• _AIM OF THE TASK_: What lines in the material hold the string "ahead"? Copy out each of them.
===
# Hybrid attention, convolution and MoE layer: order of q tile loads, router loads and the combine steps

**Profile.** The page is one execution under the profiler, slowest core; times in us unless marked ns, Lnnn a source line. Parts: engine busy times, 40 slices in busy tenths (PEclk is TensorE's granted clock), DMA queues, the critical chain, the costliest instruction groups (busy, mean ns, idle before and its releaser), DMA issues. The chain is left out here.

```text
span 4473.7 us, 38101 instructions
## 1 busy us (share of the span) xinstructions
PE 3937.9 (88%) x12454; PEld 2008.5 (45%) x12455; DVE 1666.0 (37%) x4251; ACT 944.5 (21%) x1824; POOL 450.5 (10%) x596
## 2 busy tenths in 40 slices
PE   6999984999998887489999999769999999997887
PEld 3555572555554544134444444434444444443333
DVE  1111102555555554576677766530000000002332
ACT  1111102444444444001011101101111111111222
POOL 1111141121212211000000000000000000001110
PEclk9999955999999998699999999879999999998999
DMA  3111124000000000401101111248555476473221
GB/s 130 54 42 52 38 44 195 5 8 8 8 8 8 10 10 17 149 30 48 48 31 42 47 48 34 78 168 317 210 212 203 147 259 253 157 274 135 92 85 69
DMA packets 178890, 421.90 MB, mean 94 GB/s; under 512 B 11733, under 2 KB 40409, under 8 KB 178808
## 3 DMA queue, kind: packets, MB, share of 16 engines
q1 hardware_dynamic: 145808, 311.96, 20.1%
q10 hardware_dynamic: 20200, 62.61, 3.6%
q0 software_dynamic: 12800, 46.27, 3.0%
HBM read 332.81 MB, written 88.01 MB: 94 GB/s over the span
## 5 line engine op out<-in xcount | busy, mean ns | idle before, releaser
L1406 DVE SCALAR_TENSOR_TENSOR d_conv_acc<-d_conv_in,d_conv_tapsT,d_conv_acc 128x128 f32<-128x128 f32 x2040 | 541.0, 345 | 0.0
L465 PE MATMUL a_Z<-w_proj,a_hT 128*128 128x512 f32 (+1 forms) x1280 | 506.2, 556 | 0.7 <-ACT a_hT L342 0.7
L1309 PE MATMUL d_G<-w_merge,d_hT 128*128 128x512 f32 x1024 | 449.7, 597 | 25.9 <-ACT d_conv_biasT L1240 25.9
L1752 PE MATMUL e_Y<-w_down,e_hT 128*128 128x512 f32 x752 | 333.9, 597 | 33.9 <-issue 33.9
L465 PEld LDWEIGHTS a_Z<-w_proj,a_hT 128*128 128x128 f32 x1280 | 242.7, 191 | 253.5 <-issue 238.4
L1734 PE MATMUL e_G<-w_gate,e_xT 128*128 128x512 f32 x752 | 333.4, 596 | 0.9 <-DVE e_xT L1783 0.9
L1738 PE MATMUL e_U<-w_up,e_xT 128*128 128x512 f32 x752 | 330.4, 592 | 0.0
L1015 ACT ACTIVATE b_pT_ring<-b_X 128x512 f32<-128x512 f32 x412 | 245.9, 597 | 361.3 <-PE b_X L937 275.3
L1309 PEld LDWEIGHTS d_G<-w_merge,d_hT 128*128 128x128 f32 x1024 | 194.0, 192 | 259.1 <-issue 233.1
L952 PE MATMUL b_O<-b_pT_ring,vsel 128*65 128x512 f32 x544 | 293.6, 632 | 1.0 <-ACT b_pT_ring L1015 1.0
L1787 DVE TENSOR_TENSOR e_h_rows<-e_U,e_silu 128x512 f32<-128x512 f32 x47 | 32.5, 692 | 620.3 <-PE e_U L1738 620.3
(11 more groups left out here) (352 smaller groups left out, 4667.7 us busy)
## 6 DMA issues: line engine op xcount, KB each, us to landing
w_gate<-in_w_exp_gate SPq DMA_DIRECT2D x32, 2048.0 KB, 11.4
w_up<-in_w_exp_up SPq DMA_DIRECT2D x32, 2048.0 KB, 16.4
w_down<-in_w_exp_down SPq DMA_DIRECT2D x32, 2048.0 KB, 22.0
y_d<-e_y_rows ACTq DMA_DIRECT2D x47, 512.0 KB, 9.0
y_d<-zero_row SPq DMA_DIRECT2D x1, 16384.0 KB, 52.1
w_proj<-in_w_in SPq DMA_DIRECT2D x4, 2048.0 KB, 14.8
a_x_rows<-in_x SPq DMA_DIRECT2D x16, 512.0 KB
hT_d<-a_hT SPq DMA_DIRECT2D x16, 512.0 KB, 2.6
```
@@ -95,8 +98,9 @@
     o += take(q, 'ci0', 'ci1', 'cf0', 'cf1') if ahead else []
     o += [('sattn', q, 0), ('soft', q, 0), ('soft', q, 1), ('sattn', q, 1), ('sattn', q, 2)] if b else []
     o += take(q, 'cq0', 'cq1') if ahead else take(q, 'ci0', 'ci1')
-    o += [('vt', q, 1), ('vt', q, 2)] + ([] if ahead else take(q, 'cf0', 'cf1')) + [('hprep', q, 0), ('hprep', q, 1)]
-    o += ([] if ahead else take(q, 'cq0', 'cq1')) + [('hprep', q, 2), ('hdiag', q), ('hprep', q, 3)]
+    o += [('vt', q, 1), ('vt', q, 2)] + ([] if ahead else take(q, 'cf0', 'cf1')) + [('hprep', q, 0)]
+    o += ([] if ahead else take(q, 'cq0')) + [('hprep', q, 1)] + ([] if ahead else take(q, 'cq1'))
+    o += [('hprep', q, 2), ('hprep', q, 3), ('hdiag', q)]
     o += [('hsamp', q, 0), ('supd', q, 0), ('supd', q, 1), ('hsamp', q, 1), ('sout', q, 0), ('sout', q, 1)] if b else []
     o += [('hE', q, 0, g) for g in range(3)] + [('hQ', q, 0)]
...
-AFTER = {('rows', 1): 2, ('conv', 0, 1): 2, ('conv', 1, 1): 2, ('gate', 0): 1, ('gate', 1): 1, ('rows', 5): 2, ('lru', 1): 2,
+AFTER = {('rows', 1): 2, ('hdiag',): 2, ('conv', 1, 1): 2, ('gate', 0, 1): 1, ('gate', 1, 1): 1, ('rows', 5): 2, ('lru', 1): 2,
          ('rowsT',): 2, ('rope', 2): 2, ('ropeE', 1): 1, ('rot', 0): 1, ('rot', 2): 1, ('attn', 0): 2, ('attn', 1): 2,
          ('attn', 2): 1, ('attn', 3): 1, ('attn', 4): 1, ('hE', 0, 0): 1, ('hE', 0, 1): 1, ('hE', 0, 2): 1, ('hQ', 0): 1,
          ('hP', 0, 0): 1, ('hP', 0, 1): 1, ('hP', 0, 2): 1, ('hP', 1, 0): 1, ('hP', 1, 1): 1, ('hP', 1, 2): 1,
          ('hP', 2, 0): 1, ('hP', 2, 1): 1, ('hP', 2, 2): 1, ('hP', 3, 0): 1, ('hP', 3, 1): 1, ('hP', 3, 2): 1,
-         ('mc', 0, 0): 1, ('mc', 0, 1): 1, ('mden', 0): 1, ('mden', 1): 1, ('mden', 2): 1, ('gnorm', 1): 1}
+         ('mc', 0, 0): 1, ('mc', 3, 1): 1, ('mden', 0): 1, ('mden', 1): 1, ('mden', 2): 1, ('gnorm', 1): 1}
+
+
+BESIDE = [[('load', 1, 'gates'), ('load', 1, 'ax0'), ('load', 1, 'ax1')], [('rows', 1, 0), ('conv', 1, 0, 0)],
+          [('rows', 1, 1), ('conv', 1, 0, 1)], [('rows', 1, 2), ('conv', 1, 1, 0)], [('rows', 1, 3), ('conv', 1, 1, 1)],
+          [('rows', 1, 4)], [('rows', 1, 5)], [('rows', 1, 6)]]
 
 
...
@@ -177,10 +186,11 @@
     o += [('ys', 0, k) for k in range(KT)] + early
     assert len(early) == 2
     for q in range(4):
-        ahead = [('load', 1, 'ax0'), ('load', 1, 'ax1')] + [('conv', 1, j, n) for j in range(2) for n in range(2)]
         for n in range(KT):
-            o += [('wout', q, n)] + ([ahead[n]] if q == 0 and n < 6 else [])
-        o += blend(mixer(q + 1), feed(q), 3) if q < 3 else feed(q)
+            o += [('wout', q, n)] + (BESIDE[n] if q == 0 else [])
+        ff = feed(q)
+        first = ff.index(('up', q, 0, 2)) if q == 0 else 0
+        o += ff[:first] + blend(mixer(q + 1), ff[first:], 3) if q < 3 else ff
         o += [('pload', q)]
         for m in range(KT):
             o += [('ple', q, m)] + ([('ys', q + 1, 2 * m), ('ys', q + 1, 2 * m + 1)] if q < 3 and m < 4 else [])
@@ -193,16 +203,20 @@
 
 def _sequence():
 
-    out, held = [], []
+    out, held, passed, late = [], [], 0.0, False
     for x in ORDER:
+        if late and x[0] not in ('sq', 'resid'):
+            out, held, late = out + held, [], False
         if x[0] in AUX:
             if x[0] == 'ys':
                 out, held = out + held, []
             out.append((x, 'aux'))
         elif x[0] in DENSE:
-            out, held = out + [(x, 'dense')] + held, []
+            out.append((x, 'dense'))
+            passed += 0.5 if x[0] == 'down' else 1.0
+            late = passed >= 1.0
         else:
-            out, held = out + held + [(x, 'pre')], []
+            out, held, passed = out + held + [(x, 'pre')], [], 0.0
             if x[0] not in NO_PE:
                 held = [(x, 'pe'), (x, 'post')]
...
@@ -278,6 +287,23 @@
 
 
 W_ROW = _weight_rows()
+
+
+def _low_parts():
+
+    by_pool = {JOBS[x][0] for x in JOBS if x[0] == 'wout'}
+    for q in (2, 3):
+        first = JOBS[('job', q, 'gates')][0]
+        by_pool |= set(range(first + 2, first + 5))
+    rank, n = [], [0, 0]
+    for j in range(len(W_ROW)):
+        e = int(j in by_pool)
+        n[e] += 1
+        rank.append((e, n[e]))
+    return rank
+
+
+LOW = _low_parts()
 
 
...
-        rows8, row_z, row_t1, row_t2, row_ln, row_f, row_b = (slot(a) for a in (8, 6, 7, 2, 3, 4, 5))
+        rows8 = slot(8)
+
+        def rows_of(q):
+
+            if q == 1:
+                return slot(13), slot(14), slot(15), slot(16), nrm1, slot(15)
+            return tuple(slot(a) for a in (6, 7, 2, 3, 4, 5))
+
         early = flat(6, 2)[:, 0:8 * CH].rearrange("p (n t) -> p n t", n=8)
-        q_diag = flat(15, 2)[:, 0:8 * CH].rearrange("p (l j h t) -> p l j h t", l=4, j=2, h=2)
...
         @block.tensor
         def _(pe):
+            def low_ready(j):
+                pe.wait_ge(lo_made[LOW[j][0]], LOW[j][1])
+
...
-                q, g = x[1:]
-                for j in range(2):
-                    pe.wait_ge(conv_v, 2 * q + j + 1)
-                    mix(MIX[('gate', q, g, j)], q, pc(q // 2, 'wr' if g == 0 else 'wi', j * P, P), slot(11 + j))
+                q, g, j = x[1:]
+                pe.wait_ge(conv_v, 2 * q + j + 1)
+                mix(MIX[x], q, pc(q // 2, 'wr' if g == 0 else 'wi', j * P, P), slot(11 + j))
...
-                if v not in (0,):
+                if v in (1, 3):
===
• _SOLUTION FOR THIS PROBLEM_:
     o += take(q, 'ci0', 'ci1', 'cf0', 'cf1') if ahead else []
     o += take(q, 'cq0', 'cq1') if ahead else take(q, 'ci0', 'ci1')
-    o += [('vt', q, 1), ('vt', q, 2)] + ([] if ahead else take(q, 'cf0', 'cf1')) + [('hprep', q, 0), ('hprep', q, 1)]
-    o += ([] if ahead else take(q, 'cq0', 'cq1')) + [('hprep', q, 2), ('hdiag', q), ('hprep', q, 3)]
+    o += [('vt', q, 1), ('vt', q, 2)] + ([] if ahead else take(q, 'cf0', 'cf1')) + [('hprep', q, 0)]
+    o += ([] if ahead else take(q, 'cq0')) + [('hprep', q, 1)] + ([] if ahead else take(q, 'cq1'))
-        ahead = [('load', 1, 'ax0'), ('load', 1, 'ax1')] + [('conv', 1, j, n) for j in range(2) for n in range(2)]
-            o += [('wout', q, n)] + ([ahead[n]] if q == 0 and n < 6 else [])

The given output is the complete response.